* _Task_
Report all lines of the records that contain "give".
* * *
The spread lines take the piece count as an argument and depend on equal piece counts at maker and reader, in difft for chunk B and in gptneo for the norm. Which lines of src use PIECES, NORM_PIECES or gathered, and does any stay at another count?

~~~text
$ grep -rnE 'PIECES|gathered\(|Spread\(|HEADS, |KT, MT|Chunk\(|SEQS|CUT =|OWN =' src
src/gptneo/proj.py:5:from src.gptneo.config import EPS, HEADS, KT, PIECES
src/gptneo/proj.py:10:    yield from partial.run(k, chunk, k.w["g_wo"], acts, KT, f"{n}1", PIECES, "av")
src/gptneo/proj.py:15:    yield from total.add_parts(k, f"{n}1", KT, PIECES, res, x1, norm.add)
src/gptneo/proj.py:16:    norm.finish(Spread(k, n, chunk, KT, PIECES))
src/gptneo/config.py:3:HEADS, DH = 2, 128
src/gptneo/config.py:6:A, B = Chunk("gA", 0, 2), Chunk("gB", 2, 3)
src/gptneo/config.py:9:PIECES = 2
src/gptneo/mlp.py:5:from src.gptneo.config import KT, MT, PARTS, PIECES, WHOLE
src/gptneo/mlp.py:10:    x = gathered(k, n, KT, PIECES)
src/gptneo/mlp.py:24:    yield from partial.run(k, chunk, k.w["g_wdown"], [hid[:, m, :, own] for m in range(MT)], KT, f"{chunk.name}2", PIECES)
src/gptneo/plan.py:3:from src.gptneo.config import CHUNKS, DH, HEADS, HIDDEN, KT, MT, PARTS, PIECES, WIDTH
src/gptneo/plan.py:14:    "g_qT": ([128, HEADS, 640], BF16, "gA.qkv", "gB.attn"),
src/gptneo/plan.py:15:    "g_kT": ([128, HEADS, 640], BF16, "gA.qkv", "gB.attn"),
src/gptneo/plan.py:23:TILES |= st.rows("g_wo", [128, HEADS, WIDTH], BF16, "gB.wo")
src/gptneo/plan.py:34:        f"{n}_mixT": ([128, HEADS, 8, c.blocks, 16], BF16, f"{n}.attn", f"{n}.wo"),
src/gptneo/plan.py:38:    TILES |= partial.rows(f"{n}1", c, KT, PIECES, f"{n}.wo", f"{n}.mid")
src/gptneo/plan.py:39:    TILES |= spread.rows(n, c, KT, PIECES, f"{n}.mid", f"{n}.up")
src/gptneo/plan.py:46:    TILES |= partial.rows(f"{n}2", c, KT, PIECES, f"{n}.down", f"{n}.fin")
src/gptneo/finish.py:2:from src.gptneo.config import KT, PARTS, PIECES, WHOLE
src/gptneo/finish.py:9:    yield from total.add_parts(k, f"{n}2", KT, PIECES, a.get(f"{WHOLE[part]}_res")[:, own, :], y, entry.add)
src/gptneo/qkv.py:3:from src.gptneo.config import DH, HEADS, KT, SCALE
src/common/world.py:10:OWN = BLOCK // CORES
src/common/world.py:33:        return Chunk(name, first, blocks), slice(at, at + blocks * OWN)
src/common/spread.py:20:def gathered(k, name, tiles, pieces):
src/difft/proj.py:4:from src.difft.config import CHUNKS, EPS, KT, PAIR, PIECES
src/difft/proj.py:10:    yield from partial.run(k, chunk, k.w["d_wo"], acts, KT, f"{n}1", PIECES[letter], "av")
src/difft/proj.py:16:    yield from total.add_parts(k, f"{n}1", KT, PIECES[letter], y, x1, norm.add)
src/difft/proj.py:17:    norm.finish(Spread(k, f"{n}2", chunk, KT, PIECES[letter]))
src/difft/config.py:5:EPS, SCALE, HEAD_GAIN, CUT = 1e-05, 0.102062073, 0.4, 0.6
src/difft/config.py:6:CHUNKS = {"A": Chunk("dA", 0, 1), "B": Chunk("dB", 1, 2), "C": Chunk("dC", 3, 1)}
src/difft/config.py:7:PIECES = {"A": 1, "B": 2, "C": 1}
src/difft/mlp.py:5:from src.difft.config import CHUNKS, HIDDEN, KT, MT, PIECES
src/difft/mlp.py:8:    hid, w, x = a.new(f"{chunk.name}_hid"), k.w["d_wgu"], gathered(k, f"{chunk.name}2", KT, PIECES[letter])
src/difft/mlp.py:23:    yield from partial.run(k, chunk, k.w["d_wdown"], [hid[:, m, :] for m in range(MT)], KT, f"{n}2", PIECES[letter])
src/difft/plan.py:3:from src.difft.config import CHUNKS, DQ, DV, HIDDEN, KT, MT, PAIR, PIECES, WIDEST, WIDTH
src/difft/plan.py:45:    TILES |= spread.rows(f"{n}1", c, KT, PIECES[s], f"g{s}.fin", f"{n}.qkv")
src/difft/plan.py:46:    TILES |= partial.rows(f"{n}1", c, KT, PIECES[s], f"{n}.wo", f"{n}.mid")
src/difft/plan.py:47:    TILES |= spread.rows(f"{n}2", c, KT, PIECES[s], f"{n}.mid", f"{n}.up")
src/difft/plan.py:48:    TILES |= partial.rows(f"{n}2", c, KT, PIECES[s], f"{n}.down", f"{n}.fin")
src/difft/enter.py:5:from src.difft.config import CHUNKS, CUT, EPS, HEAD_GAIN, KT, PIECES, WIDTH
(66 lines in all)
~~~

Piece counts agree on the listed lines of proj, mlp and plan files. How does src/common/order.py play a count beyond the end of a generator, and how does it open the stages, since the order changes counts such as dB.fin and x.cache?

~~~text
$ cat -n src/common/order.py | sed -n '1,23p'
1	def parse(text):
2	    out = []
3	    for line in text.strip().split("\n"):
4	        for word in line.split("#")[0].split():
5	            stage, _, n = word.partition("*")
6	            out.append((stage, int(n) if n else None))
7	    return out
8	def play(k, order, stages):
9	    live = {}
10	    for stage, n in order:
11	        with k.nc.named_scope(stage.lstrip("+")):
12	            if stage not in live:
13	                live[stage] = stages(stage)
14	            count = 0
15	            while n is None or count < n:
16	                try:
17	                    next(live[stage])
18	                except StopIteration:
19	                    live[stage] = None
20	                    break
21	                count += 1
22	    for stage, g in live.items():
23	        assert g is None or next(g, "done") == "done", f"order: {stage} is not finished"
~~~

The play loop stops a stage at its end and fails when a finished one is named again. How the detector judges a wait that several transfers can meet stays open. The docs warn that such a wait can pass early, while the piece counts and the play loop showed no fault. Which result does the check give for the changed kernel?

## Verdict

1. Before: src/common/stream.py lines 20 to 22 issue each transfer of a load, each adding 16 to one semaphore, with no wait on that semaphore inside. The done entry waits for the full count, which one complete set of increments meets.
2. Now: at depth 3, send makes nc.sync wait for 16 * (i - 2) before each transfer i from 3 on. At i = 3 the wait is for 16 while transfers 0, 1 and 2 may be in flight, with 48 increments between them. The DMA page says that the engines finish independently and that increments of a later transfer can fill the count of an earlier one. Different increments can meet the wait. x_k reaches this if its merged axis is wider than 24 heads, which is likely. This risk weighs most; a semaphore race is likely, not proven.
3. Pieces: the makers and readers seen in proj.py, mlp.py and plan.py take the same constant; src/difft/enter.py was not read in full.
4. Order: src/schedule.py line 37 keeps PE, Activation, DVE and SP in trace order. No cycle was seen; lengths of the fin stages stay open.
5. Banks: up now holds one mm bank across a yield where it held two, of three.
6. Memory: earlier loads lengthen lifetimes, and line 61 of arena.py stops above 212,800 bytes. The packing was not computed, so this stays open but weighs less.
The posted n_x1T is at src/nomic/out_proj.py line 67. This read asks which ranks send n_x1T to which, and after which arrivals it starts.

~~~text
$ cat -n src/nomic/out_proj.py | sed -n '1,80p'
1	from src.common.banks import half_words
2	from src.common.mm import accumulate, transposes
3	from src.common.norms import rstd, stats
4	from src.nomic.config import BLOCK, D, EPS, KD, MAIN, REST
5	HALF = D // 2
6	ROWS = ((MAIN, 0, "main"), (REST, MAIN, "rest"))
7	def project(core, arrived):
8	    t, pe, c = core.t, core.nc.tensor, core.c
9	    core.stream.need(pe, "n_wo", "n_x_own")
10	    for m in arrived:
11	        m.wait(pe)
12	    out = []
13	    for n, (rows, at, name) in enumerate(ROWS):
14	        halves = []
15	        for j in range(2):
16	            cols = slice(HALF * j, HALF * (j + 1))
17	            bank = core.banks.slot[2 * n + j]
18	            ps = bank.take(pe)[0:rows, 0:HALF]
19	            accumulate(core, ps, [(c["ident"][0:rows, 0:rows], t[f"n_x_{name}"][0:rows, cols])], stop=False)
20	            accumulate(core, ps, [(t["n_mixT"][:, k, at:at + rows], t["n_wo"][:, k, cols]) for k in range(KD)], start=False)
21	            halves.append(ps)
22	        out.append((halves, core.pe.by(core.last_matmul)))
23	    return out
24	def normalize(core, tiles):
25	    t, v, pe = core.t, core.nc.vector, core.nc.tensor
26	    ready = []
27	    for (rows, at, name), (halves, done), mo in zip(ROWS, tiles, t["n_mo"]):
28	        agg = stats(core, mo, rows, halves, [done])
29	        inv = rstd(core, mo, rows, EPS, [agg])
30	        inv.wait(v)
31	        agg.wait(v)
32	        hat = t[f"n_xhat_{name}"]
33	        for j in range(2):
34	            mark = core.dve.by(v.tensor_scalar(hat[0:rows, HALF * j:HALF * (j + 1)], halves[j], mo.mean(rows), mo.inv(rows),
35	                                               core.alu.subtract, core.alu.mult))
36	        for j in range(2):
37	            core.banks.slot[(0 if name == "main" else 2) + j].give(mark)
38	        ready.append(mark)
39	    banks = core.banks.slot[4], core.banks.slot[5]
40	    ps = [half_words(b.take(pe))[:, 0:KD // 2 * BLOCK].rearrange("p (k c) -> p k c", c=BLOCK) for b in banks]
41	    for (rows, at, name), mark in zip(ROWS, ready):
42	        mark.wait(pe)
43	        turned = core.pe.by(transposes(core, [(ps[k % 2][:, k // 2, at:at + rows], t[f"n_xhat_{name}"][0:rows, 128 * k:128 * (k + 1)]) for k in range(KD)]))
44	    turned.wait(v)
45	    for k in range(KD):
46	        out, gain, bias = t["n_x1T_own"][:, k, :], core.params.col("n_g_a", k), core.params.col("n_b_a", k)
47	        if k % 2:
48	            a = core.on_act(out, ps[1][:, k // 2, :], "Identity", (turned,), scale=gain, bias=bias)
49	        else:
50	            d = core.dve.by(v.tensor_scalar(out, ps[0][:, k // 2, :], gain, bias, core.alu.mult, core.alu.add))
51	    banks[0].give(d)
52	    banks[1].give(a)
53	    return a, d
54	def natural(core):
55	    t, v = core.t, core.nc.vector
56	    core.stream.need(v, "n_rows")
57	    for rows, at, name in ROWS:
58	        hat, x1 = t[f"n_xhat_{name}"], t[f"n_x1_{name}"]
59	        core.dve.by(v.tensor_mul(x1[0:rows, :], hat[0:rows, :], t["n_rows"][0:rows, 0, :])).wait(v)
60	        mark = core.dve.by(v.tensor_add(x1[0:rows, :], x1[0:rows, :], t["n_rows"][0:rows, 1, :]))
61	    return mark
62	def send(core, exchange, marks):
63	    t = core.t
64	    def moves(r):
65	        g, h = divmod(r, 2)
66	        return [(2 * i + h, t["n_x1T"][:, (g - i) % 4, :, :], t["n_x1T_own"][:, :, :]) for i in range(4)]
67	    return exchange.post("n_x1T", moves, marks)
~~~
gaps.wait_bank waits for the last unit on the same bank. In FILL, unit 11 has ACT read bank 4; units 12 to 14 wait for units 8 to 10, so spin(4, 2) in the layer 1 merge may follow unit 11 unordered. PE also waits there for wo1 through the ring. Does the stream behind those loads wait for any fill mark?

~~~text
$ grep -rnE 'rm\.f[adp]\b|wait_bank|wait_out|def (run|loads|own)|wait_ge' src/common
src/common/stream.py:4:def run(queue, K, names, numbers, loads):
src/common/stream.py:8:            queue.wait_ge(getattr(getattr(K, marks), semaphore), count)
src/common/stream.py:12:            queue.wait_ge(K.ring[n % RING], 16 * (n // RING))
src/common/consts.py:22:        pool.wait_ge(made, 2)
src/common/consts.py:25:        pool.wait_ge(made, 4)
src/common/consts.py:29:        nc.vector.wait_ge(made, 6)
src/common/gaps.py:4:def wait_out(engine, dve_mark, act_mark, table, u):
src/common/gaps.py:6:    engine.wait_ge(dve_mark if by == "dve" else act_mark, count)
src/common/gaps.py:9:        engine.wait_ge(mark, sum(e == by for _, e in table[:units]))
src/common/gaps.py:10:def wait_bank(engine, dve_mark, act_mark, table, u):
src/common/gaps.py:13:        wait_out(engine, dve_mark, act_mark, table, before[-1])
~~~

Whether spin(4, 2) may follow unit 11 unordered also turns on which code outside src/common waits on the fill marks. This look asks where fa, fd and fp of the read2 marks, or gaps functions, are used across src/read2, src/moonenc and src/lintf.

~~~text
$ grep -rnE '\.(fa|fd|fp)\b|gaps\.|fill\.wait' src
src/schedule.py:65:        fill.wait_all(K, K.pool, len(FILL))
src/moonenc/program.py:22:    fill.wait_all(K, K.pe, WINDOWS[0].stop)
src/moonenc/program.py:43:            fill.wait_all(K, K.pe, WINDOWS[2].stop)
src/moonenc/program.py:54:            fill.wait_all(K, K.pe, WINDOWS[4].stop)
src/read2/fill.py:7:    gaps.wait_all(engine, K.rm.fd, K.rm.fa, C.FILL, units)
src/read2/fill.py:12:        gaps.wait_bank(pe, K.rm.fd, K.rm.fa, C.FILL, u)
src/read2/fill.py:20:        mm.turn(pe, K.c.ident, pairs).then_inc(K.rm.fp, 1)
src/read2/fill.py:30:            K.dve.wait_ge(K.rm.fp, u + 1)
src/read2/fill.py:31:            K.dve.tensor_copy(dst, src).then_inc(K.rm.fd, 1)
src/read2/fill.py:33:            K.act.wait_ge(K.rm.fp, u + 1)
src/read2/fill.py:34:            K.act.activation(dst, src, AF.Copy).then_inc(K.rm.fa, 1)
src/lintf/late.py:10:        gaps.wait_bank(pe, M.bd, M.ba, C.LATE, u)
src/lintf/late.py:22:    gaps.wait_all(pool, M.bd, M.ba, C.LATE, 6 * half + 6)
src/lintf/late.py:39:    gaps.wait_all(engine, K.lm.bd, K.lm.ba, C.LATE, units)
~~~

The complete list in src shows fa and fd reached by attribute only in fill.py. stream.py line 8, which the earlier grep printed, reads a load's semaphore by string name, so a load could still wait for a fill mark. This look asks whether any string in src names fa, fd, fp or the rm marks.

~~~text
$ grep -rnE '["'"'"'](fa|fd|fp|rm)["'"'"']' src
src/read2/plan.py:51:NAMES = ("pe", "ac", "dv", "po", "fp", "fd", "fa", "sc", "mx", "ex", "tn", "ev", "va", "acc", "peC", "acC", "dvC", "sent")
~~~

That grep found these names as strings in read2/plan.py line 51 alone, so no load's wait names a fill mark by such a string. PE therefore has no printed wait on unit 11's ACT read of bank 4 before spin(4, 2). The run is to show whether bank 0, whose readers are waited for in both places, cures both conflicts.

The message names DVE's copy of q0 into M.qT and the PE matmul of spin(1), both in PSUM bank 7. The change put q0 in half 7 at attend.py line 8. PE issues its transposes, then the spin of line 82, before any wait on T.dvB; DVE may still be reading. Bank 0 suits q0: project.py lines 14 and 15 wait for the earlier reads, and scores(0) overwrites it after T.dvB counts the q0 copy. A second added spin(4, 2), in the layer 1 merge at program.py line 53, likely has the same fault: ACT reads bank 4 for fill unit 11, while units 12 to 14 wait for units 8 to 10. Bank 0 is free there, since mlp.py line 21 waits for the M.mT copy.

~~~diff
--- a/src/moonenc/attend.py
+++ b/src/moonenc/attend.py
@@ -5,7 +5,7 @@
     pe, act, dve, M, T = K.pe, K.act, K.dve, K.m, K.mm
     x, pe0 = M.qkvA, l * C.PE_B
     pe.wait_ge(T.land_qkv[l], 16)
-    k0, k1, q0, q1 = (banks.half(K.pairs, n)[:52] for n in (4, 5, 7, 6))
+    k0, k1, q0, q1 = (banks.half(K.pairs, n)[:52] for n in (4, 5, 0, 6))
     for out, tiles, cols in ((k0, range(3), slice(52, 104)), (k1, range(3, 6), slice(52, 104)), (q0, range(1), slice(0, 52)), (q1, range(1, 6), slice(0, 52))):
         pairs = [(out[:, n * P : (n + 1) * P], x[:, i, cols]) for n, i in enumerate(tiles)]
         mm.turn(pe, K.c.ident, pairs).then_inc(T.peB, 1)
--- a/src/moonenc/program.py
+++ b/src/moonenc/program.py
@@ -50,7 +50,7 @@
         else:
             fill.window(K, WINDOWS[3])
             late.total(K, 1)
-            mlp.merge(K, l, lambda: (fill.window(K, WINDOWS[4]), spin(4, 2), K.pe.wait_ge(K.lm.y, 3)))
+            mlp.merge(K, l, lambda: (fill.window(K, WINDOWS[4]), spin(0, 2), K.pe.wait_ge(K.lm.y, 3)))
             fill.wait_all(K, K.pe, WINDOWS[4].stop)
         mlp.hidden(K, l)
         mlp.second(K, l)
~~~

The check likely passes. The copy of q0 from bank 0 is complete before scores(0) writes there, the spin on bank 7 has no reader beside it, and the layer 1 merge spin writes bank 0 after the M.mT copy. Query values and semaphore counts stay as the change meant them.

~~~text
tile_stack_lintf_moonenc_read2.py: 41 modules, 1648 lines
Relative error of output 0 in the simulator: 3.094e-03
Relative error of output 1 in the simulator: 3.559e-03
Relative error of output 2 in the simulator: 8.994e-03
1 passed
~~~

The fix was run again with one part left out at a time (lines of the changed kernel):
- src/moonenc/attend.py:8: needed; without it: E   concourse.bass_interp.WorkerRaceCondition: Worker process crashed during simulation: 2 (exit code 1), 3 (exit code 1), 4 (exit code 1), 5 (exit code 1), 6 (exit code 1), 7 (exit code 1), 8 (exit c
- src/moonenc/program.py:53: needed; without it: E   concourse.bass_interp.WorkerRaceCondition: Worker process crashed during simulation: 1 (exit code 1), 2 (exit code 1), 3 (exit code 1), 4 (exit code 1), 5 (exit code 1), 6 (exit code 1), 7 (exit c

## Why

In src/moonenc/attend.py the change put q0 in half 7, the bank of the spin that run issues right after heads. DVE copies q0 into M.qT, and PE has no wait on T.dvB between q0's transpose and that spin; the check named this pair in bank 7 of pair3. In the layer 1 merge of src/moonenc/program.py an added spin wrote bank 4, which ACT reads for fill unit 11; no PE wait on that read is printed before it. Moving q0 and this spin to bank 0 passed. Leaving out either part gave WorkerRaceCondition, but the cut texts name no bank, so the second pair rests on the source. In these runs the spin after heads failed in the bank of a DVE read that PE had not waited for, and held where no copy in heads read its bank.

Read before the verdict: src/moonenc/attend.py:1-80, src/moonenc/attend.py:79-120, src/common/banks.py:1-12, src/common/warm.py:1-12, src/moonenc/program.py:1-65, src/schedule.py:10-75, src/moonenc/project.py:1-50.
* * *
* _Answer to this task_
The play loop stops a stage at its end and fails when a finished one is named again. How the detector judges a wait that several transfers can meet stays open. The docs warn that such a wait can pass early, while the piece counts and the play loop showed no fault. Which result does the check give for the changed kernel?
37	            core.banks.slot[(0 if name == "main" else 2) + j].give(mark)
51	    banks[0].give(d)
52	    banks[1].give(a)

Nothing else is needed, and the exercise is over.